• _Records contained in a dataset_
************
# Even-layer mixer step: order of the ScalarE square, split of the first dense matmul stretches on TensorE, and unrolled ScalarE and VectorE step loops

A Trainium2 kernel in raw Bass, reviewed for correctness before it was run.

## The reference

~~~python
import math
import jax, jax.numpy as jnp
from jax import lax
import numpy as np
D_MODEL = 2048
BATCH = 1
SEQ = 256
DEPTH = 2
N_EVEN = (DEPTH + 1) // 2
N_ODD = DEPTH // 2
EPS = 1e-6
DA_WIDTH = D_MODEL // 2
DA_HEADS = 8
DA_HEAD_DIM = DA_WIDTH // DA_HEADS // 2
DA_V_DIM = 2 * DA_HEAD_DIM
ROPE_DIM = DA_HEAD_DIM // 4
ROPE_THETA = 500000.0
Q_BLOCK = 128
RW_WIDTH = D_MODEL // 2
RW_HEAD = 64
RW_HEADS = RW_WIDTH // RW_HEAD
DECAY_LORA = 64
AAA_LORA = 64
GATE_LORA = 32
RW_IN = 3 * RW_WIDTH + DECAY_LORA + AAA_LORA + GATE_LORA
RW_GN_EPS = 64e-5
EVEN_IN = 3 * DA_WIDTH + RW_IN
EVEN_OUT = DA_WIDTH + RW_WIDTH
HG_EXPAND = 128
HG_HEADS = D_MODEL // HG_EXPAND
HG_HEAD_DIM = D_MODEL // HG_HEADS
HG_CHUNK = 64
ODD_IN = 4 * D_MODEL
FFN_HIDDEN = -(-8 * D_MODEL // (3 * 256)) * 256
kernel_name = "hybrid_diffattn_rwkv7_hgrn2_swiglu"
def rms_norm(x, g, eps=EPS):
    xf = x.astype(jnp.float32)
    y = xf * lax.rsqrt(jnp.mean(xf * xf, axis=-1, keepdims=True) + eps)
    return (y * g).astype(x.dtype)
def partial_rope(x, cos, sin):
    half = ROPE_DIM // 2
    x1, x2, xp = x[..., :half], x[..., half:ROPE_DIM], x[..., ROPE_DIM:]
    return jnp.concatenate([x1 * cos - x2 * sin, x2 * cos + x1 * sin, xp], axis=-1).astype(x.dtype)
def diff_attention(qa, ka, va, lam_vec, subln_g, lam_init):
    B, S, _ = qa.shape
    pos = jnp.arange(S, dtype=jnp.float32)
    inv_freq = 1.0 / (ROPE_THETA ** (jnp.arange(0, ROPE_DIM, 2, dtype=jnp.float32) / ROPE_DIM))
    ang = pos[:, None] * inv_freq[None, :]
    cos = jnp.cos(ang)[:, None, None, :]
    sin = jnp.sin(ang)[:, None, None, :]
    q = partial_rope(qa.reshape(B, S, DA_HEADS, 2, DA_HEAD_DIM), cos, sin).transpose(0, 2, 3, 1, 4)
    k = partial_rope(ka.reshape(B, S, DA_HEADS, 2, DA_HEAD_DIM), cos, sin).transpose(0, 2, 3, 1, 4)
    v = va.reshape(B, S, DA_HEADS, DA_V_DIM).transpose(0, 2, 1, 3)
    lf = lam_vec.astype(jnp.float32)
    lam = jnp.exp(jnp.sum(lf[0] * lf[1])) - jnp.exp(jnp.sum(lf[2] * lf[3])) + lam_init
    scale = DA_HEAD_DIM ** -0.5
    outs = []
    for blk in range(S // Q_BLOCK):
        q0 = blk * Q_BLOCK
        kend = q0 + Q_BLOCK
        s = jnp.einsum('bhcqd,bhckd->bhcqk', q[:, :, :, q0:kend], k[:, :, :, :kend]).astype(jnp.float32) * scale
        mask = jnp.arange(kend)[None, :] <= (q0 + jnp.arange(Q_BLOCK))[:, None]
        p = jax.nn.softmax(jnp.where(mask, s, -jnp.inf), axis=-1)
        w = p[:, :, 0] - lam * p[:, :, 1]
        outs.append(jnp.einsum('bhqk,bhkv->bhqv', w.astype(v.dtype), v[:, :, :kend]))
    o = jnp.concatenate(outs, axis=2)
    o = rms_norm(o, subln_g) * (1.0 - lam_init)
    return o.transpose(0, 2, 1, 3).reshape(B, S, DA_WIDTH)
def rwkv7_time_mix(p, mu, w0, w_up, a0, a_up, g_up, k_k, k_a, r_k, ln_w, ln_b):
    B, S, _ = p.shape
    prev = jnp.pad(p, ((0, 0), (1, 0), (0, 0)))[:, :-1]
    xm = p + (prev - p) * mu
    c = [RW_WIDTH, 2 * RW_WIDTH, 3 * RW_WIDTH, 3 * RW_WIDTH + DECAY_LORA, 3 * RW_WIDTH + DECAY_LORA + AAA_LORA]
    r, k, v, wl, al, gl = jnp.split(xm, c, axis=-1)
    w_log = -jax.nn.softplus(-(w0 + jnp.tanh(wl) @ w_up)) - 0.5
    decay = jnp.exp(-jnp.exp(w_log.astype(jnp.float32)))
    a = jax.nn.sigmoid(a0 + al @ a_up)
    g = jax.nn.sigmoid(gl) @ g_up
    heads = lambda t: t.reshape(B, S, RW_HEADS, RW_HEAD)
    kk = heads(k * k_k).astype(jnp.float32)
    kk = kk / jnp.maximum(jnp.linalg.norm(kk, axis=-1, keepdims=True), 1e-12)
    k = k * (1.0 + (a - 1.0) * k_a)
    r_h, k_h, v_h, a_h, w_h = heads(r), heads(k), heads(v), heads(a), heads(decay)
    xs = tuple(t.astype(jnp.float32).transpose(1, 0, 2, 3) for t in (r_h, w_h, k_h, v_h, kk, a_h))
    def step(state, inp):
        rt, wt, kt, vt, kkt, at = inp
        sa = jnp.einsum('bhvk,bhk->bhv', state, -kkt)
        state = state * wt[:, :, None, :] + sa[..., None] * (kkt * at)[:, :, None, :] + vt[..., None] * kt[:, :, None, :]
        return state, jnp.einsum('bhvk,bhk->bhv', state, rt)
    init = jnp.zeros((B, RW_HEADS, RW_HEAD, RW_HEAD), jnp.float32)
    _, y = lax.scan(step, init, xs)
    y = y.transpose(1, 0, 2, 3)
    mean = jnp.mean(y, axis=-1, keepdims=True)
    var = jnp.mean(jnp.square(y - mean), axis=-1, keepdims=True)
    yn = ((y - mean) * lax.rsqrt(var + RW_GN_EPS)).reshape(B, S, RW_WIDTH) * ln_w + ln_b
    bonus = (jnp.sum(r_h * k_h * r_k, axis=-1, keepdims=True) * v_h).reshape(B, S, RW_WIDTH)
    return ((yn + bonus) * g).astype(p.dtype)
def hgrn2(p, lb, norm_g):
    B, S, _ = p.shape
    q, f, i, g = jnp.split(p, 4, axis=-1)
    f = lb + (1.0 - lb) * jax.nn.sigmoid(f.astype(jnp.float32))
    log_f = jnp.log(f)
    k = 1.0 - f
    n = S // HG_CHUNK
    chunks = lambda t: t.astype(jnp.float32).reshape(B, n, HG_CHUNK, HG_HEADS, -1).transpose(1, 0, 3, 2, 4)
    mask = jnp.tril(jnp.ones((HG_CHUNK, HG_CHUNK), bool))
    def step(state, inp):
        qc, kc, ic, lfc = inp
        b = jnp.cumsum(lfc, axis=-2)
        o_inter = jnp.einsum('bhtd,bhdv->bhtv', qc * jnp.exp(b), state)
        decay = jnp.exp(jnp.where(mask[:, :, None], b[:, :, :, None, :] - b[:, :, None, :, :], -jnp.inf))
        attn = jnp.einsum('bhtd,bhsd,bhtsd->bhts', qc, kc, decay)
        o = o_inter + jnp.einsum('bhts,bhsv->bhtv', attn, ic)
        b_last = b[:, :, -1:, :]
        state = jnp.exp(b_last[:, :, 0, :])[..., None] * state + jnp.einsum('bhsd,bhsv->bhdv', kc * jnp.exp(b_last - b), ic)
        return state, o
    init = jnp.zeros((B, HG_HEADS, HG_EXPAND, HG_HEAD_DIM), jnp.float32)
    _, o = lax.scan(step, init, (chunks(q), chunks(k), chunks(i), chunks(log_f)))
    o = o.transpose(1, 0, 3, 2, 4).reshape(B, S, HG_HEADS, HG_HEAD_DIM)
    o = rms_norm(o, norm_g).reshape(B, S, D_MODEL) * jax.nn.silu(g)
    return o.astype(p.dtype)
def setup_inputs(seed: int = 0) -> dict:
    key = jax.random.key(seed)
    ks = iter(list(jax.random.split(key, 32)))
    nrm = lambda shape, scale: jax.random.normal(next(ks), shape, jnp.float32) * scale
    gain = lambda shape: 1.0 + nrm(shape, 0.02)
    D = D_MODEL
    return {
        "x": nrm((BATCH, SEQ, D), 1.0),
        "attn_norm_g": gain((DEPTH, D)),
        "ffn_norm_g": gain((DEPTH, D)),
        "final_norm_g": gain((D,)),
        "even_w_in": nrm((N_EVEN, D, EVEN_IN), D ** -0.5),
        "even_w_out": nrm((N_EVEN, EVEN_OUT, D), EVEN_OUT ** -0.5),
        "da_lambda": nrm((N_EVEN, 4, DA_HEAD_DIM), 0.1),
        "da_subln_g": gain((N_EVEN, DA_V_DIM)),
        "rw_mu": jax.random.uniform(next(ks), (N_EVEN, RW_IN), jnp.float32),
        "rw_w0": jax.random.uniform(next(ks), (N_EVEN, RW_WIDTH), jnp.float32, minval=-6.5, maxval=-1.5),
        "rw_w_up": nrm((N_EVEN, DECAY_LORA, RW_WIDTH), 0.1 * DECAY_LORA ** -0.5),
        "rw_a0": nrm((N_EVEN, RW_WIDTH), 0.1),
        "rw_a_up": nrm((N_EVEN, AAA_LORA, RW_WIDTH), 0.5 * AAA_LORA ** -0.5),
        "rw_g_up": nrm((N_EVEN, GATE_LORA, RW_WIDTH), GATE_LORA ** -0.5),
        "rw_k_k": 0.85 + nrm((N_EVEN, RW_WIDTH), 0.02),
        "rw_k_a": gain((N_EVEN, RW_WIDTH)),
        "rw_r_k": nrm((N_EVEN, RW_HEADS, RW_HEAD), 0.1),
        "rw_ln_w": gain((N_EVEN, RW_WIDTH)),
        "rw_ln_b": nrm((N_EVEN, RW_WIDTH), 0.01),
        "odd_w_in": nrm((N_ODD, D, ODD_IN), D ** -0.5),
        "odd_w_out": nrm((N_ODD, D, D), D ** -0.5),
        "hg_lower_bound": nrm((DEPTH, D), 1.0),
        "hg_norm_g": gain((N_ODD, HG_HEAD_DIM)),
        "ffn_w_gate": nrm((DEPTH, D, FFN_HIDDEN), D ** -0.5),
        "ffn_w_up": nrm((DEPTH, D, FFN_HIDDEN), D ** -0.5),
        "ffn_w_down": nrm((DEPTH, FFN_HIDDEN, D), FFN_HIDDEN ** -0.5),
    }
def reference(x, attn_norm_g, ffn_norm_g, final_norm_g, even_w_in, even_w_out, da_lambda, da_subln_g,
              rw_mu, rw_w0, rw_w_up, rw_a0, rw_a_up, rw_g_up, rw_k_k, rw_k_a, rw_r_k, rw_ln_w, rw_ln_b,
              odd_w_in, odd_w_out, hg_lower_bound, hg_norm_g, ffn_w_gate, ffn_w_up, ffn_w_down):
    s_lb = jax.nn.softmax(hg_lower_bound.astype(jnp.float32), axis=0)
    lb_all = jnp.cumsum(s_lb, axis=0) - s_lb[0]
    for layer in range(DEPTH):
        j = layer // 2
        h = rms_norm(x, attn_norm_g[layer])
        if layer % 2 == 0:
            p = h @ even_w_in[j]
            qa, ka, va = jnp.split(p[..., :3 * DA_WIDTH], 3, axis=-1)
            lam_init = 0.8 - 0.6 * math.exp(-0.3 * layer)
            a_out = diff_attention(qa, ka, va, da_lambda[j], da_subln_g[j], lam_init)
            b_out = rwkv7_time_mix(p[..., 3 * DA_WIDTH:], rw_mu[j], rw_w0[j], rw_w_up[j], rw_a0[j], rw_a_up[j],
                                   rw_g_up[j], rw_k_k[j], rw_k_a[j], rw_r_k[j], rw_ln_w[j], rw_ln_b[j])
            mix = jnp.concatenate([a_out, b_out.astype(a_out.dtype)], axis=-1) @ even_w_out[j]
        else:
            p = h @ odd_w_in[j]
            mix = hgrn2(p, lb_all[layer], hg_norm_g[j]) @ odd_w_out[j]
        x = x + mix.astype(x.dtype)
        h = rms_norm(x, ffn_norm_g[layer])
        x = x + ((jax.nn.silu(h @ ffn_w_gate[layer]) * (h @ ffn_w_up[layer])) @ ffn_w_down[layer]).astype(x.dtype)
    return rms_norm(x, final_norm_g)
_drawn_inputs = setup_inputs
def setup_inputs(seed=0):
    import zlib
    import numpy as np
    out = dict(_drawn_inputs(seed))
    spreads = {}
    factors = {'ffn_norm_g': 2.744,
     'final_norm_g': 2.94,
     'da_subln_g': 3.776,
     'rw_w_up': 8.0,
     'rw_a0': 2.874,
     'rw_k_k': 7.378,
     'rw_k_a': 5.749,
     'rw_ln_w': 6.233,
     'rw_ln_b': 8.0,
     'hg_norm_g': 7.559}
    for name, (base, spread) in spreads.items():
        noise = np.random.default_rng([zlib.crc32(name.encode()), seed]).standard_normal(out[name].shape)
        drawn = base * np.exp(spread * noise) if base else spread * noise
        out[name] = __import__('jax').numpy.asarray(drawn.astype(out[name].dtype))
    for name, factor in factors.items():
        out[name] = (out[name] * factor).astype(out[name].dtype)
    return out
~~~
************
• _To do_
Look above for the line with "r_h, k_h, v_h, a_h, w_h" and the line with "attn = jnp.einsum('bhtd,bhsd,bhtsd->bhts', qc, kc, decay)". Retype those two lines and every line between them exactly, adding nothing.

• _Completed exercise_
    r_h, k_h, v_h, a_h, w_h = heads(r), heads(k), heads(v), heads(a), heads(decay)
    xs = tuple(t.astype(jnp.float32).transpose(1, 0, 2, 3) for t in (r_h, w_h, k_h, v_h, kk, a_h))
    def step(state, inp):
        rt, wt, kt, vt, kkt, at = inp
        sa = jnp.einsum('bhvk,bhk->bhv', state, -kkt)
        state = state * wt[:, :, None, :] + sa[..., None] * (kkt * at)[:, :, None, :] + vt[..., None] * kt[:, :, None, :]
        return state, jnp.einsum('bhvk,bhk->bhv', state, rt)
    init = jnp.zeros((B, RW_HEADS, RW_HEAD, RW_HEAD), jnp.float32)
    _, y = lax.scan(step, init, xs)
    y = y.transpose(1, 0, 2, 3)
    mean = jnp.mean(y, axis=-1, keepdims=True)
    var = jnp.mean(jnp.square(y - mean), axis=-1, keepdims=True)
    yn = ((y - mean) * lax.rsqrt(var + RW_GN_EPS)).reshape(B, S, RW_WIDTH) * ln_w + ln_b
    bonus = (jnp.sum(r_h * k_h * r_k, axis=-1, keepdims=True) * v_h).reshape(B, S, RW_WIDTH)
    return ((yn + bonus) * g).astype(p.dtype)
def hgrn2(p, lb, norm_g):
    B, S, _ = p.shape
    q, f, i, g = jnp.split(p, 4, axis=-1)
    f = lb + (1.0 - lb) * jax.nn.sigmoid(f.astype(jnp.float32))
    log_f = jnp.log(f)
    k = 1.0 - f
    n = S // HG_CHUNK
    chunks = lambda t: t.astype(jnp.float32).reshape(B, n, HG_CHUNK, HG_HEADS, -1).transpose(1, 0, 3, 2, 4)
    mask = jnp.tril(jnp.ones((HG_CHUNK, HG_CHUNK), bool))
    def step(state, inp):
        qc, kc, ic, lfc = inp
        b = jnp.cumsum(lfc, axis=-2)
        o_inter = jnp.einsum('bhtd,bhdv->bhtv', qc * jnp.exp(b), state)
        decay = jnp.exp(jnp.where(mask[:, :, None], b[:, :, :, None, :] - b[:, :, None, :, :], -jnp.inf))
        attn = jnp.einsum('bhtd,bhsd,bhtsd->bhts', qc, kc, decay)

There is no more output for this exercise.